* _Your goal_
All that should come back is the lines of the data below from the one containing "import numpy as np" to the one containing "- By arithmetic, 8.1875", inclusive, exactly as they stand.
Material shown START
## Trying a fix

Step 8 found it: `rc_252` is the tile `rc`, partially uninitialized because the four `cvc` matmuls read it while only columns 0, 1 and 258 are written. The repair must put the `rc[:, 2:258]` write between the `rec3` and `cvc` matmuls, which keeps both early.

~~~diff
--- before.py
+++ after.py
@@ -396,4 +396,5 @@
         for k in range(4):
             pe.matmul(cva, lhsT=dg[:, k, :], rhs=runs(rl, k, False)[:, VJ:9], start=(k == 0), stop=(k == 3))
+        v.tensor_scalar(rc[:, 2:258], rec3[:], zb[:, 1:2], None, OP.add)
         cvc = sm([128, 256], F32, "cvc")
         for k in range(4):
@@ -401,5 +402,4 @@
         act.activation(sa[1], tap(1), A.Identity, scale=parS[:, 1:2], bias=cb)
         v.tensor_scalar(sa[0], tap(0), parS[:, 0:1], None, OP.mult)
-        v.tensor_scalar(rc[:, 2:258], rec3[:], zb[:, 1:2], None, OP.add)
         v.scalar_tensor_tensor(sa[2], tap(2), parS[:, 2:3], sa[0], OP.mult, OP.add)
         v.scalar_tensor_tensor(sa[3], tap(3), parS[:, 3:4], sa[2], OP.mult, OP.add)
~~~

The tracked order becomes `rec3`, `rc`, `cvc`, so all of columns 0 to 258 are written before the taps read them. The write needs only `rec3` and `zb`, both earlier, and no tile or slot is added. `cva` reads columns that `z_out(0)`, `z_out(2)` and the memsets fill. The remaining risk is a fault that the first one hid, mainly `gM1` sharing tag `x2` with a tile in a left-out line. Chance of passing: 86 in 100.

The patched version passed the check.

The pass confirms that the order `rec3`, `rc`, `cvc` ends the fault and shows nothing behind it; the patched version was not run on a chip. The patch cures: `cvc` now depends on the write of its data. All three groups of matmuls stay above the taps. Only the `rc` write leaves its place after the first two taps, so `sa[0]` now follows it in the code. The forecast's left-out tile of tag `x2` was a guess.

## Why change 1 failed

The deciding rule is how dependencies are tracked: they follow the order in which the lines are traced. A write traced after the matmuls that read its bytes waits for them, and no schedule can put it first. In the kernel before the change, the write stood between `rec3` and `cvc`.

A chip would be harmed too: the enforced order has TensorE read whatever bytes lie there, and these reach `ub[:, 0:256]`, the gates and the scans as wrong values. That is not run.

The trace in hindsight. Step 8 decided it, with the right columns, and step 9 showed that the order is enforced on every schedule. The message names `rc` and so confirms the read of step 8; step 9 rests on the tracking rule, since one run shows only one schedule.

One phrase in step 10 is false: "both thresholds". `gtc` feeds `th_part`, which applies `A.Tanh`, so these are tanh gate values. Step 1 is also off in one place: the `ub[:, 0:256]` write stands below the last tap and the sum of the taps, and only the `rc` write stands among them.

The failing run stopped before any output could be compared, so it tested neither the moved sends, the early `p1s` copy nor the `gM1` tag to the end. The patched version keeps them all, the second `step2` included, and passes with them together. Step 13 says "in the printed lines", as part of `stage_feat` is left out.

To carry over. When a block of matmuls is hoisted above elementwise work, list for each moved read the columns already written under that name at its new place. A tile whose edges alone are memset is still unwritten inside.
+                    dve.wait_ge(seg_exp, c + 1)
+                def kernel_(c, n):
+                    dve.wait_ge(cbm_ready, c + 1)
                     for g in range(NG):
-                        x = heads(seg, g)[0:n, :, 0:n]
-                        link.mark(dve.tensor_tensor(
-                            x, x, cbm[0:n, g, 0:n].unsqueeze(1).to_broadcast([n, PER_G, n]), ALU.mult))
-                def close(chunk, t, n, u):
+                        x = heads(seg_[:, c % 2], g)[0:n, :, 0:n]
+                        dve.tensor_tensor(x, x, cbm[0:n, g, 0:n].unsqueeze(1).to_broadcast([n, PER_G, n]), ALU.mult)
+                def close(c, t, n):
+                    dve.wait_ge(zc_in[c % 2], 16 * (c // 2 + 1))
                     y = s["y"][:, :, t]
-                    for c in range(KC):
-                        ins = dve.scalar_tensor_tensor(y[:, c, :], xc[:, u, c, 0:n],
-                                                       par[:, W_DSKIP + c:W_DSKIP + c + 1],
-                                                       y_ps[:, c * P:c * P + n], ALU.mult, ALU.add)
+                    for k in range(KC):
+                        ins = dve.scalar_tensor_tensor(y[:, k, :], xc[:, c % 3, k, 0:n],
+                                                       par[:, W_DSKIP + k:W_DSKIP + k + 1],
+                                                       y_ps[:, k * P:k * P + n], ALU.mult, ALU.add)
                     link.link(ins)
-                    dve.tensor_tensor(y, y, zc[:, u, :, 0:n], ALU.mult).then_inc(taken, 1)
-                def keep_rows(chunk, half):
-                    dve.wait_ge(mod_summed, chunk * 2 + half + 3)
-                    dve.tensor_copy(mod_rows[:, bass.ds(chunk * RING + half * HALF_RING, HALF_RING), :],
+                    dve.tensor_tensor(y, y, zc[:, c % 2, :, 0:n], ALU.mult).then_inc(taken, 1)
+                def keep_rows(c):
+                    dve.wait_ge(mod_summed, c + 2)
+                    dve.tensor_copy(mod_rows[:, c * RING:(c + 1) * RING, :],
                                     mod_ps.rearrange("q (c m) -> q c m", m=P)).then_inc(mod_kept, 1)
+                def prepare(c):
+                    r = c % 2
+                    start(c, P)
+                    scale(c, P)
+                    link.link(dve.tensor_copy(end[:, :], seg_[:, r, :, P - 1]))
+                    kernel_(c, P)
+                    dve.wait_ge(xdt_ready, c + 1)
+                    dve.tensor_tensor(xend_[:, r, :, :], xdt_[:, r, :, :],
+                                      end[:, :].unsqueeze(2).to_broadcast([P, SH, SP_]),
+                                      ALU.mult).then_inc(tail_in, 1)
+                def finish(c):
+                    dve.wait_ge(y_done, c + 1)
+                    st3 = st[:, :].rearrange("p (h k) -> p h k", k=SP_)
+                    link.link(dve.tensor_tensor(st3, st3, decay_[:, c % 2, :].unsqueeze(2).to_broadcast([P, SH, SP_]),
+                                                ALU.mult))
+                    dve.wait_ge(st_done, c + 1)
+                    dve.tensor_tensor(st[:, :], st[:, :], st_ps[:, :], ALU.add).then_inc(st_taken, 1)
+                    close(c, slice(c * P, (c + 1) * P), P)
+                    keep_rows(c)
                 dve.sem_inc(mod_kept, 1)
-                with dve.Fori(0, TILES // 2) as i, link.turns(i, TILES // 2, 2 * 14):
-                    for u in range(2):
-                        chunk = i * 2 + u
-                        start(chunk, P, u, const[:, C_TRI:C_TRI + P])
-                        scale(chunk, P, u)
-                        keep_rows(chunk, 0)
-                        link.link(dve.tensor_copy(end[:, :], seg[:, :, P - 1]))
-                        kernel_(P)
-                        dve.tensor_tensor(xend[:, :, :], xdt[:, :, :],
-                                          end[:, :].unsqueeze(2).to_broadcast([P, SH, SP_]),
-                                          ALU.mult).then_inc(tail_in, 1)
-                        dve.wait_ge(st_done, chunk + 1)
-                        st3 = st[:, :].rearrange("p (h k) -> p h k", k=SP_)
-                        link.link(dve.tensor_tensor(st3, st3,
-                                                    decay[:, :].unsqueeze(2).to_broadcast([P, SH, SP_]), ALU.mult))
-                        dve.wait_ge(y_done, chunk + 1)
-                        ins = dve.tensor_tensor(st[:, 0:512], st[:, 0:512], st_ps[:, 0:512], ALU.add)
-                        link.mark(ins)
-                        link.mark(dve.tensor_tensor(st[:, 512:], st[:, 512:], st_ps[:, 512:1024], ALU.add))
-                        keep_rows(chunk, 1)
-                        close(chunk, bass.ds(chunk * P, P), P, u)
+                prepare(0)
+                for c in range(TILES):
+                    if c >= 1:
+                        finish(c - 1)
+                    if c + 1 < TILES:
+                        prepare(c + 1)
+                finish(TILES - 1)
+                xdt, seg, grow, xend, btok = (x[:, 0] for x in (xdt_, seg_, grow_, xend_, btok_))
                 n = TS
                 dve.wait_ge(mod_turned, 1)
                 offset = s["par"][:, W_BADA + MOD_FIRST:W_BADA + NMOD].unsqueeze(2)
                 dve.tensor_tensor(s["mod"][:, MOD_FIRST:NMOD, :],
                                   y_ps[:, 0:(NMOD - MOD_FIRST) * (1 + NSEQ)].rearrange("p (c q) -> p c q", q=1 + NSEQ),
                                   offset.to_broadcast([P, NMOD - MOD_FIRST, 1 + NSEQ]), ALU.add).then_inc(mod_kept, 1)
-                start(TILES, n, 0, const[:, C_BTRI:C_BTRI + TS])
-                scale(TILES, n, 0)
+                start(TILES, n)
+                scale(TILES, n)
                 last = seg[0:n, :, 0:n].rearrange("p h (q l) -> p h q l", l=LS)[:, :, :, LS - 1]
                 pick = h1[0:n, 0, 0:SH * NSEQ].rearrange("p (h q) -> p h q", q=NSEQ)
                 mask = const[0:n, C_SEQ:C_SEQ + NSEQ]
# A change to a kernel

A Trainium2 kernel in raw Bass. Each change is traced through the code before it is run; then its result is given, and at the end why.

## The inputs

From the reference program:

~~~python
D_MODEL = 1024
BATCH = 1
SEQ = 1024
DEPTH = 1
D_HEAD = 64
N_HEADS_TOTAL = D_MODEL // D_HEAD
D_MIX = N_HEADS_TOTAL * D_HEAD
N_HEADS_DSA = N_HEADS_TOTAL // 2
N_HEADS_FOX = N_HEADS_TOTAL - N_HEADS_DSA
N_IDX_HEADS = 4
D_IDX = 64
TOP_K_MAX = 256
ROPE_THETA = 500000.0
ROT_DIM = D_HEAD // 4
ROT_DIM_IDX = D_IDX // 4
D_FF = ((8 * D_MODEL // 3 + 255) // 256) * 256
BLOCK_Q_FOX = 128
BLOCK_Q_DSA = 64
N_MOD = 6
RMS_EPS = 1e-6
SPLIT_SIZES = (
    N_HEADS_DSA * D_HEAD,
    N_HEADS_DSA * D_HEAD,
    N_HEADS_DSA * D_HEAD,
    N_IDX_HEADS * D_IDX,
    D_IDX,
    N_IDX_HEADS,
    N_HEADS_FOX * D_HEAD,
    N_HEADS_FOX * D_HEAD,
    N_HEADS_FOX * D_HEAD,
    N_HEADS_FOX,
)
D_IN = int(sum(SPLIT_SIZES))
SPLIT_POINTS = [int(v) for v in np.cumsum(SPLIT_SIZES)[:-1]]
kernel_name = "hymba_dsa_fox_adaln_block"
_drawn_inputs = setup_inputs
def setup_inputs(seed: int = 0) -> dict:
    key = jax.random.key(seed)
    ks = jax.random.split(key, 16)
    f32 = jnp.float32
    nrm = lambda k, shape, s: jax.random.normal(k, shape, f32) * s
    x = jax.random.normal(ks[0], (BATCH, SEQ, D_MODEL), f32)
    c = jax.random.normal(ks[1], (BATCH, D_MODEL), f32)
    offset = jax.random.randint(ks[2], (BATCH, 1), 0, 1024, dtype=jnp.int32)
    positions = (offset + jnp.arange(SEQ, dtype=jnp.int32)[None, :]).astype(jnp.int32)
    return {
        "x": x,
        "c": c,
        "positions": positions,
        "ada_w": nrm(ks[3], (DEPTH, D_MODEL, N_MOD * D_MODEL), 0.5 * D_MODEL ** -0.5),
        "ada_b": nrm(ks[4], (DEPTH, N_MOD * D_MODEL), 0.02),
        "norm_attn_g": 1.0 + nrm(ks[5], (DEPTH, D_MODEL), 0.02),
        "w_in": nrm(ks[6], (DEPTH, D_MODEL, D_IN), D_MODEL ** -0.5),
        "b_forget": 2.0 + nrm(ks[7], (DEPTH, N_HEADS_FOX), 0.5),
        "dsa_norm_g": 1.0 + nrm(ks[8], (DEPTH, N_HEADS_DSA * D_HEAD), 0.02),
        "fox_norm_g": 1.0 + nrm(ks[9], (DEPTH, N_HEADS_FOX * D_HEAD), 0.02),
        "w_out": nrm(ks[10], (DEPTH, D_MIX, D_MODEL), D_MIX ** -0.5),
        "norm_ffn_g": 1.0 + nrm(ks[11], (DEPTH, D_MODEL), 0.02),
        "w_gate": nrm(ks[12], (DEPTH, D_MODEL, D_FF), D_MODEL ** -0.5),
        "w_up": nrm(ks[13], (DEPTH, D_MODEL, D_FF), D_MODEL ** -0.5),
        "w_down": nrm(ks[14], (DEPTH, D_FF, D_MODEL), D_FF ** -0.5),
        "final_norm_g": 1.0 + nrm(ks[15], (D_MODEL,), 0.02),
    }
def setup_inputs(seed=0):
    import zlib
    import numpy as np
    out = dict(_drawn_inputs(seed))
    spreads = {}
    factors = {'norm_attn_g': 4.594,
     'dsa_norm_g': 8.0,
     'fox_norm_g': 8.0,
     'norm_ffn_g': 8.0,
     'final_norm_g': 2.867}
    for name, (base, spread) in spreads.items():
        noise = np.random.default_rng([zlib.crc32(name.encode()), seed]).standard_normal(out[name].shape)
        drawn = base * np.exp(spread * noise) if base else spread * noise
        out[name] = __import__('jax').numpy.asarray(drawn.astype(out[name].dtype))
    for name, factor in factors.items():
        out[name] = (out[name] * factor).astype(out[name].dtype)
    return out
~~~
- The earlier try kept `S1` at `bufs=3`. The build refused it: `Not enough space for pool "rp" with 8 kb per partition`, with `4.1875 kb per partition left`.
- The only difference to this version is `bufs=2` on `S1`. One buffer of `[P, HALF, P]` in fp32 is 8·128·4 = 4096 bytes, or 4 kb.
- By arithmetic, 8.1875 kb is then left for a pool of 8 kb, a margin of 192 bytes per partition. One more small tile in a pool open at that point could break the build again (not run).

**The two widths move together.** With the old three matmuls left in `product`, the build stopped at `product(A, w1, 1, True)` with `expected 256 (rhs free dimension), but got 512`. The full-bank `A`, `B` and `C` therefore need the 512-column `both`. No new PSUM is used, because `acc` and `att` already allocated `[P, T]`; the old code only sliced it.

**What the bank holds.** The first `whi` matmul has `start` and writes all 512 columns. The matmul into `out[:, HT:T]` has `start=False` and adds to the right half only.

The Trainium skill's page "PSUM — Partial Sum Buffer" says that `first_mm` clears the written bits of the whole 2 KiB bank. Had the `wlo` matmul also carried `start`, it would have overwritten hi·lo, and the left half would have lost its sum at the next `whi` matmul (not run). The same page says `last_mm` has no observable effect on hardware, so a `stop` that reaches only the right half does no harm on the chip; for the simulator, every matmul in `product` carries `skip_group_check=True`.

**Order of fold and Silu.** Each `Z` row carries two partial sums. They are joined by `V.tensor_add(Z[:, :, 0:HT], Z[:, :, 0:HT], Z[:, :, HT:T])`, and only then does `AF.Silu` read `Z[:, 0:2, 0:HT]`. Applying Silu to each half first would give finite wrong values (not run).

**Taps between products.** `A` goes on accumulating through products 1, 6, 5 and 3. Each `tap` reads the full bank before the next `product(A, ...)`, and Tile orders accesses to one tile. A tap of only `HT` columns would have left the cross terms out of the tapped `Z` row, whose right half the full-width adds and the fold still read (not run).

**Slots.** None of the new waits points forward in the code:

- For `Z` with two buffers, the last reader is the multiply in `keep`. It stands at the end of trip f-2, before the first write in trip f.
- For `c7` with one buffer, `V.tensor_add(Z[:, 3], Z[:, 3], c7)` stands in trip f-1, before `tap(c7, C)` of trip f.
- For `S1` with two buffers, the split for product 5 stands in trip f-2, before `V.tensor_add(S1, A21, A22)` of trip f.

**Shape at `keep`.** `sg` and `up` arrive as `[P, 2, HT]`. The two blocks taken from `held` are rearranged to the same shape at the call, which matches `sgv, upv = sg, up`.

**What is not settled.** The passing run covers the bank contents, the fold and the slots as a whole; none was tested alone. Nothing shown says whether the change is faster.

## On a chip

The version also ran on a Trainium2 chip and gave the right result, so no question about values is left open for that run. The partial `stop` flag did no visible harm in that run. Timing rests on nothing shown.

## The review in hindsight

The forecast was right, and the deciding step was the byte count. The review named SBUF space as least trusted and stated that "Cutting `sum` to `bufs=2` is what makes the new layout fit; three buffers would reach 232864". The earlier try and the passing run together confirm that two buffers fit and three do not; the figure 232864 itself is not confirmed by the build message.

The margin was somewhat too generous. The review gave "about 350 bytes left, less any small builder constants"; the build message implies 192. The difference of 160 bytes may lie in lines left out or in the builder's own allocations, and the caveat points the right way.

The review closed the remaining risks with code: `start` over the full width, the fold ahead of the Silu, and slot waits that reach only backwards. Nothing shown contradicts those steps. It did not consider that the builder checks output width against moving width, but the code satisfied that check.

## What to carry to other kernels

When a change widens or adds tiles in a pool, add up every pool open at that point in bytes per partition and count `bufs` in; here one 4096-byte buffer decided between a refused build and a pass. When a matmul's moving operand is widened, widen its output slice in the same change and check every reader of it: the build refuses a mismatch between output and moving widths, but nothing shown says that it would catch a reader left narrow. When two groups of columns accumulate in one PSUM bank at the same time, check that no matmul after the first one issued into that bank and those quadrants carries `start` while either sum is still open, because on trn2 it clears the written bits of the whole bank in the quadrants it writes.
Material shown END
* _Response_
    import numpy as np
    out = dict(_drawn_inputs(seed))
    spreads = {}
    factors = {'norm_attn_g': 4.594,
     'dsa_norm_g': 8.0,
     'fox_norm_g': 8.0,
     'norm_ffn_g': 8.0,
     'final_norm_g': 2.867}
    for name, (base, spread) in spreads.items():
        noise = np.random.default_rng([zlib.crc32(name.encode()), seed]).standard_normal(out[name].shape)
        drawn = base * np.exp(spread * noise) if base else spread * noise
        out[name] = __import__('jax').numpy.asarray(drawn.astype(out[name].dtype))
    for name, factor in factors.items():
        out[name] = (out[name] * factor).astype(out[name].dtype)
    return out
~~~
- The earlier try kept `S1` at `bufs=3`. The build refused it: `Not enough space for pool "rp" with 8 kb per partition`, with `4.1875 kb per partition left`.
- The only difference to this version is `bufs=2` on `S1`. One buffer of `[P, HALF, P]` in fp32 is 8·128·4 = 4096 bytes, or 4 kb.
- By arithmetic, 8.1875 kb is then left for a pool of 8 kb, a margin of 192 bytes per partition. One more small tile in a pool open at that point could break the build again (not run).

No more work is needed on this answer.